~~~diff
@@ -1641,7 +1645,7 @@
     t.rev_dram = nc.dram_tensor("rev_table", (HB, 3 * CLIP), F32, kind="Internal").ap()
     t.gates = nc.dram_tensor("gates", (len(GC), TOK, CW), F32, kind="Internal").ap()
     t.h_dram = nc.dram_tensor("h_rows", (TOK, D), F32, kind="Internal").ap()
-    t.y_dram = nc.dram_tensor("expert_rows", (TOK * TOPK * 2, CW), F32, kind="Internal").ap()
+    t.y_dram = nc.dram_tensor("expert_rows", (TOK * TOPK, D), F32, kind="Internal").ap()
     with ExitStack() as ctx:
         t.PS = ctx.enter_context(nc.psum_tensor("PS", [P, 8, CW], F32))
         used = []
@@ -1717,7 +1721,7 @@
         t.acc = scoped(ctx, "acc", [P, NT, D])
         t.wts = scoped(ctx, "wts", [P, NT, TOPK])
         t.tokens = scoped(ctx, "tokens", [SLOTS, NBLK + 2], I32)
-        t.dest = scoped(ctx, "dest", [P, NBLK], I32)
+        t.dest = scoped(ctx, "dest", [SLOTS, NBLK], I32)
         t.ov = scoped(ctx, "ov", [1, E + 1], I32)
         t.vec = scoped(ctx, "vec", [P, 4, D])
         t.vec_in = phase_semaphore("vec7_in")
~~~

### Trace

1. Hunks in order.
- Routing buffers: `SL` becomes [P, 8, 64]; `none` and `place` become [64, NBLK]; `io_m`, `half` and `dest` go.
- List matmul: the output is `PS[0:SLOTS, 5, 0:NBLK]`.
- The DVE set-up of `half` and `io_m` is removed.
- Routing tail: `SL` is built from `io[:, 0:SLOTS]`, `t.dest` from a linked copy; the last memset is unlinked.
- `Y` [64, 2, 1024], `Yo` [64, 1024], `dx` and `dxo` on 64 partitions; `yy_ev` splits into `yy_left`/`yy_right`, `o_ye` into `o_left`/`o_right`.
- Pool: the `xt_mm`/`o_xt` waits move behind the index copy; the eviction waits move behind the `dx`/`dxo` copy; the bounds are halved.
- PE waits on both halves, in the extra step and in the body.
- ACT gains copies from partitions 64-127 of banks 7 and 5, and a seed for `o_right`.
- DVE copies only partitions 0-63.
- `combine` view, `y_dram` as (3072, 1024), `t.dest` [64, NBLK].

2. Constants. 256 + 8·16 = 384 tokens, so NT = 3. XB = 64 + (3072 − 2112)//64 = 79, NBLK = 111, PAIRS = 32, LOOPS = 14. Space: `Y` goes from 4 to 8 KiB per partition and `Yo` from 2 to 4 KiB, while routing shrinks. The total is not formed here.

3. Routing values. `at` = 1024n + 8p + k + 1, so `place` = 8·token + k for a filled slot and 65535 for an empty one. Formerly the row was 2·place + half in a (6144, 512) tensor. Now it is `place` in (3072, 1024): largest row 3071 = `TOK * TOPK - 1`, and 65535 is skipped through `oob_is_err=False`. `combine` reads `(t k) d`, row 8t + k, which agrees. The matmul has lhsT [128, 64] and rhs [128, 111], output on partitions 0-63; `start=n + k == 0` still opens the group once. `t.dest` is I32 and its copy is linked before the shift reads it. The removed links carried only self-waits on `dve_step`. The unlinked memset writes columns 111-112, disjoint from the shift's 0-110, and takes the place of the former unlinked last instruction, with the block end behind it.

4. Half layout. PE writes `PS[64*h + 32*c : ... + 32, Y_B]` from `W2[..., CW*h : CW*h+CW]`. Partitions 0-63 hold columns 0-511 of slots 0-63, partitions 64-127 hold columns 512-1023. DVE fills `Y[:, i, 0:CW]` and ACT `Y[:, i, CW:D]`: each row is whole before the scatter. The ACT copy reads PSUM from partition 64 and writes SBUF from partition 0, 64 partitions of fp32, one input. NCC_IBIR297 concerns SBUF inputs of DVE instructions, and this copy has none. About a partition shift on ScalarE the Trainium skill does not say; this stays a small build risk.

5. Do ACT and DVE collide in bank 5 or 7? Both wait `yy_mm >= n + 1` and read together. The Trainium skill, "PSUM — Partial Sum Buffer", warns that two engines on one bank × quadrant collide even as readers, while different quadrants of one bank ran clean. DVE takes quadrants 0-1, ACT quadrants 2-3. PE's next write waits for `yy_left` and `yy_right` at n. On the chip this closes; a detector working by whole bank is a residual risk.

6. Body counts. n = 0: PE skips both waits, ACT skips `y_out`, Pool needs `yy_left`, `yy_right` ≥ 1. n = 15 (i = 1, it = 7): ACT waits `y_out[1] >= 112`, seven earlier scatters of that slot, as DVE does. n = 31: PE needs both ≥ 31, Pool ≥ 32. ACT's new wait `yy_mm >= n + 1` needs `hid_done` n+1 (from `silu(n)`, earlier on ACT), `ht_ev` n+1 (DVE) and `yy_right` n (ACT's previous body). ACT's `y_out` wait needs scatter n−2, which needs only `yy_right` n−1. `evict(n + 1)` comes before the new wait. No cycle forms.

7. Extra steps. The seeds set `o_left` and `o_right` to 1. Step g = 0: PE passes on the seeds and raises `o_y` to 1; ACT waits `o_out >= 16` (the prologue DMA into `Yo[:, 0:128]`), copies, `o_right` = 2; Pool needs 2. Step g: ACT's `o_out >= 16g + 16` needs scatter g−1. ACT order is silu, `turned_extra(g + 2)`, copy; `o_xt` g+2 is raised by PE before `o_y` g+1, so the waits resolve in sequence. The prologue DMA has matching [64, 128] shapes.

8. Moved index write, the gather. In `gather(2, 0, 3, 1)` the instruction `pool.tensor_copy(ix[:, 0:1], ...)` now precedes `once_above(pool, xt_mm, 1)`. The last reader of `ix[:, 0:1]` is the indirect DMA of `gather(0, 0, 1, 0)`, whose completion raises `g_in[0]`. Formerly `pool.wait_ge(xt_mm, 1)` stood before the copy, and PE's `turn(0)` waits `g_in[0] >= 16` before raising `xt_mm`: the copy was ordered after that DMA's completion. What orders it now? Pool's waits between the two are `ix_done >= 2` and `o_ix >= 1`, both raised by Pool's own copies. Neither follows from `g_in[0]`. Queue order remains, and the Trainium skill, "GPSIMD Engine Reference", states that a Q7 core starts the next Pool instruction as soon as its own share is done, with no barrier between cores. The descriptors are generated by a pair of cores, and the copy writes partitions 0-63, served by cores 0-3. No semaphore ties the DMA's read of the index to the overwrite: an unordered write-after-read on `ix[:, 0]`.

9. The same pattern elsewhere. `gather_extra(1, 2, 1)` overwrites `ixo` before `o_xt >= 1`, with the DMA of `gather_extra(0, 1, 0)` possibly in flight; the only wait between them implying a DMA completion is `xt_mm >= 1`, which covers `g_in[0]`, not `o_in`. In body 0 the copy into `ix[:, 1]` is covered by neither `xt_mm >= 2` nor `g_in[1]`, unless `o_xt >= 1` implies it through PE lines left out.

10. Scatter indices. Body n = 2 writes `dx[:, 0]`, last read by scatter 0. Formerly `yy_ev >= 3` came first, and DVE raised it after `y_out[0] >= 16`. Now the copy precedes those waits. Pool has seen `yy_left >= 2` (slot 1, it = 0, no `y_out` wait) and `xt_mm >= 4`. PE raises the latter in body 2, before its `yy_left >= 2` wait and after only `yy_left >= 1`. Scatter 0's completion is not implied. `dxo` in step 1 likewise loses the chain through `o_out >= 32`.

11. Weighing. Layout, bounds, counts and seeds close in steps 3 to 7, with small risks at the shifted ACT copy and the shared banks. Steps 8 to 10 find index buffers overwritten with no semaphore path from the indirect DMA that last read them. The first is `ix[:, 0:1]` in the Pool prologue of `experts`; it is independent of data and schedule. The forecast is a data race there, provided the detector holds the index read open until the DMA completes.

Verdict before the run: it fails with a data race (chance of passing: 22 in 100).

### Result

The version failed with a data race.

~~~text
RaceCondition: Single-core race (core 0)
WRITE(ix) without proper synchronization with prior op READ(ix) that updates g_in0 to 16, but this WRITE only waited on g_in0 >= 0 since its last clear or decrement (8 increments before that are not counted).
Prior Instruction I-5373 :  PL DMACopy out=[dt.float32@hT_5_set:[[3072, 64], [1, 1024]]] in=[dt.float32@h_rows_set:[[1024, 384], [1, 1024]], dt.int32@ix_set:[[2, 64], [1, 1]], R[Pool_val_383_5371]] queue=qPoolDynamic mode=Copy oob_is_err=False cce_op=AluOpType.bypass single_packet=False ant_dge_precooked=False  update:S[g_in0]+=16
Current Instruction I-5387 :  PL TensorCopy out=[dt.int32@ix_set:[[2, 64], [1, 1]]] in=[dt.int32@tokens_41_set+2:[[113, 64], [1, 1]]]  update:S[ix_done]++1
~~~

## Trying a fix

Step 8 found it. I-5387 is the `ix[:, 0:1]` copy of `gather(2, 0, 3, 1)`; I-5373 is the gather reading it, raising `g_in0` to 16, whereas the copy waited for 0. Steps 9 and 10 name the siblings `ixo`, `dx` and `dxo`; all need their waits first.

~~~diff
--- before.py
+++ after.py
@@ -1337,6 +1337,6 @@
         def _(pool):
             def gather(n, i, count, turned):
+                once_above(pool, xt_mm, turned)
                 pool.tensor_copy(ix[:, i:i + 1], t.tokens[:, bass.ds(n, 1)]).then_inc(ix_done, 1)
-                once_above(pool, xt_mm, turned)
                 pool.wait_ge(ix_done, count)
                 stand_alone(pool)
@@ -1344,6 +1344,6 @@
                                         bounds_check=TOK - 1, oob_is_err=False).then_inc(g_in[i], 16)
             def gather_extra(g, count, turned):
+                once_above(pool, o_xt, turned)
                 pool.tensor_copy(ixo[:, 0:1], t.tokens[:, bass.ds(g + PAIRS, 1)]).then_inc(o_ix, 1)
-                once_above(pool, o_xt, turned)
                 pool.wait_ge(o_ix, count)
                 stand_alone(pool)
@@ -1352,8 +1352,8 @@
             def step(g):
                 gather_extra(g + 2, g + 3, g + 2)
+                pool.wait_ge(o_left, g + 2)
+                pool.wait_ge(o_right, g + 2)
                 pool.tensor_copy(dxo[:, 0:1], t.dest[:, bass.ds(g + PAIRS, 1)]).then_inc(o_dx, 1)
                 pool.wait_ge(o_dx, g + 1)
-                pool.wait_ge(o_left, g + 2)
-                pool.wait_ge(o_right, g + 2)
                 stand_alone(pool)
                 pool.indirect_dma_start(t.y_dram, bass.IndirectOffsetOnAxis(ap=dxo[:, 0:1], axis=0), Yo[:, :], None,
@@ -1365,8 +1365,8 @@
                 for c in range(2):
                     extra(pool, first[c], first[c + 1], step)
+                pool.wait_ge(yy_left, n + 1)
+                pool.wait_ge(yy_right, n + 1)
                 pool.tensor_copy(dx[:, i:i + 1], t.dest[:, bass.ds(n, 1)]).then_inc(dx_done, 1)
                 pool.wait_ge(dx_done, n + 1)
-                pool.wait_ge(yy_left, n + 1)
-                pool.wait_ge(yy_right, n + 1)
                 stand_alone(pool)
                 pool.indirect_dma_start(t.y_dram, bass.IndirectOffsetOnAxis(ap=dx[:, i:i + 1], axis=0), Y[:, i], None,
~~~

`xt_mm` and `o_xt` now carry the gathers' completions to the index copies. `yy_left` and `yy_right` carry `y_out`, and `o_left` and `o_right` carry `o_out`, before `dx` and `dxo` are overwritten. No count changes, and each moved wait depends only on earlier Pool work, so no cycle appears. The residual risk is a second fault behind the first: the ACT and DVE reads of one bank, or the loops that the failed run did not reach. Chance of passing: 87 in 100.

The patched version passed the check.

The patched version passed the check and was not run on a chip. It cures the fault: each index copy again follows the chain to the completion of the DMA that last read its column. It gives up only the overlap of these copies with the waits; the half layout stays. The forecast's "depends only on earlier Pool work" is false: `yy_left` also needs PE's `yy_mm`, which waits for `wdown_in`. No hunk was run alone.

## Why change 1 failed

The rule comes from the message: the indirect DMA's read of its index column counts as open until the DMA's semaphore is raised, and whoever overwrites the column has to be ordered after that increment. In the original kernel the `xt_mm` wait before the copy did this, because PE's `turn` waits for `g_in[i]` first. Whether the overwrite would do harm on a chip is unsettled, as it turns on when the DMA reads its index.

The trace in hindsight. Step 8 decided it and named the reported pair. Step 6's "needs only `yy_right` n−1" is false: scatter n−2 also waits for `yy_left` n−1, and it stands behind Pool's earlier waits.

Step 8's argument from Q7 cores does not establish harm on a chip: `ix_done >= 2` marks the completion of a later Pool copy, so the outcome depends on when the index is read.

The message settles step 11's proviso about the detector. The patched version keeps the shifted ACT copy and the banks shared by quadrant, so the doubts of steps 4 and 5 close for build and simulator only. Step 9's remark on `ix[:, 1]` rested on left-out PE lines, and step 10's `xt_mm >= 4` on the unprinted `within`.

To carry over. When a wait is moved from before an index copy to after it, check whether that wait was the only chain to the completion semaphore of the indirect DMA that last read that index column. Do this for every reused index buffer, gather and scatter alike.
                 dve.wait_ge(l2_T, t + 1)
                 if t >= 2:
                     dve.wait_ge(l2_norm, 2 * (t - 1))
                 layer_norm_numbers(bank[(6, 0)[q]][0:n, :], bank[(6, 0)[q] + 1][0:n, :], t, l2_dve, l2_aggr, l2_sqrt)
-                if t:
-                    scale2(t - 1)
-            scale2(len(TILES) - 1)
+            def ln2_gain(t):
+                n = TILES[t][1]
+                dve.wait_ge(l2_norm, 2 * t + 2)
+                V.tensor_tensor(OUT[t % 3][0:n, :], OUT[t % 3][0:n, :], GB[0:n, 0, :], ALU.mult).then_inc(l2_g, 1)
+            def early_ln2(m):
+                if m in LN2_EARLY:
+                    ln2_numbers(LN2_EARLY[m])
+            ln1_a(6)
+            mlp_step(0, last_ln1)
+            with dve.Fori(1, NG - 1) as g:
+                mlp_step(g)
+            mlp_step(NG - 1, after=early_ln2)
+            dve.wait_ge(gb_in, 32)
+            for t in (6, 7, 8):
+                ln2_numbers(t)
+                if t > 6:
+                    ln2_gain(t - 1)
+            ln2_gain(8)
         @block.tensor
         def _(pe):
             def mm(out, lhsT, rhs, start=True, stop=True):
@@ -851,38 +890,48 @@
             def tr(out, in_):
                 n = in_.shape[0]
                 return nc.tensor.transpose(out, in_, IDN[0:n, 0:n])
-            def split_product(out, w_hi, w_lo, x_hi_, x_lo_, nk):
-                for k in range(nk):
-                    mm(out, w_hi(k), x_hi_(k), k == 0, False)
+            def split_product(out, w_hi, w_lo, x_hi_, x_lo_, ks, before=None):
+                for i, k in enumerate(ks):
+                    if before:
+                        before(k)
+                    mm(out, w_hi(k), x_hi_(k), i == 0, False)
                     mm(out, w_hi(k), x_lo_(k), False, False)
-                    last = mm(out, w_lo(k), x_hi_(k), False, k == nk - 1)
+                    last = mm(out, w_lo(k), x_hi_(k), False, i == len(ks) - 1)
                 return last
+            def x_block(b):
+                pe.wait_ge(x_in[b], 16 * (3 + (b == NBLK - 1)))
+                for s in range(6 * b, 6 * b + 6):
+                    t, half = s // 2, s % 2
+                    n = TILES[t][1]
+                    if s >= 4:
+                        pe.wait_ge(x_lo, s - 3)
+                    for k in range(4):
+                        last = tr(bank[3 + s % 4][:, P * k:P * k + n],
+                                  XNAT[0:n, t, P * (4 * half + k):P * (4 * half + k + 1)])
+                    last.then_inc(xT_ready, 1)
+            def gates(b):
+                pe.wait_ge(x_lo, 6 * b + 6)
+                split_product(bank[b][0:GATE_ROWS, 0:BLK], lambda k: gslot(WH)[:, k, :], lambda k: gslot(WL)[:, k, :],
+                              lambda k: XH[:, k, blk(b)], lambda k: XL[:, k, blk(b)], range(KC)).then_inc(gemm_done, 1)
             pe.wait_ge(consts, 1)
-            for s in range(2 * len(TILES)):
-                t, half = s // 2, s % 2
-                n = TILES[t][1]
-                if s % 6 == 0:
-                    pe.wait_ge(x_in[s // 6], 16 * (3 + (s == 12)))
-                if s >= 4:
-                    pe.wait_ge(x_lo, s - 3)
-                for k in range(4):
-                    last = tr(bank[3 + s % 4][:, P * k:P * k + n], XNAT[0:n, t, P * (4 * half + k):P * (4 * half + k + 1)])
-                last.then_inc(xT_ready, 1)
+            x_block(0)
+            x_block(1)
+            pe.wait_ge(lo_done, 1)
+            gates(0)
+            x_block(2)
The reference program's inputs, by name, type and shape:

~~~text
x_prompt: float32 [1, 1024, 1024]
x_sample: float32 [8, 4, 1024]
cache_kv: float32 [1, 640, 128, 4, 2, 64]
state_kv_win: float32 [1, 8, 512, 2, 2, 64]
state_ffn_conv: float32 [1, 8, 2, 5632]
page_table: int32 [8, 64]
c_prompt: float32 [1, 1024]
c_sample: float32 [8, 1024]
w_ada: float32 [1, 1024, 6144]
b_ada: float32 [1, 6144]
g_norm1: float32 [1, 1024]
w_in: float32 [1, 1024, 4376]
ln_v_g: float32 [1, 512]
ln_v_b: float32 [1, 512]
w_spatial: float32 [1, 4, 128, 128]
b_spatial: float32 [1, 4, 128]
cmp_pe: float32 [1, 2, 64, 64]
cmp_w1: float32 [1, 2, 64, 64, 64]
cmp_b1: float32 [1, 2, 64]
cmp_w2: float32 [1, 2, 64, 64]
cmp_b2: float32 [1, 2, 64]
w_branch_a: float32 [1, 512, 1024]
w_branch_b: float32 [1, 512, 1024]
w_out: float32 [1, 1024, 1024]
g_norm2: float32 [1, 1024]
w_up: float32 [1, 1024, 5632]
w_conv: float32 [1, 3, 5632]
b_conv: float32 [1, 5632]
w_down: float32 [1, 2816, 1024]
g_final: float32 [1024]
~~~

= = = = =

> [TASK ITEM]
Find the lines above that contain the word "data" and copy each one.

> [REPLY]
11. Weighing. Layout, bounds, counts and seeds close in steps 3 to 7, with small risks at the shifted ACT copy and the shared banks. Steps 8 to 10 find index buffers overwritten with no semaphore path from the indirect DMA that last read them. The first is `ix[:, 0:1]` in the Pool prologue of `experts`; it is independent of data and schedule. The forecast is a data race there, provided the detector holds the index read open until the DMA completes.
Verdict before the run: it fails with a data race (chance of passing: 22 in 100).
The version failed with a data race.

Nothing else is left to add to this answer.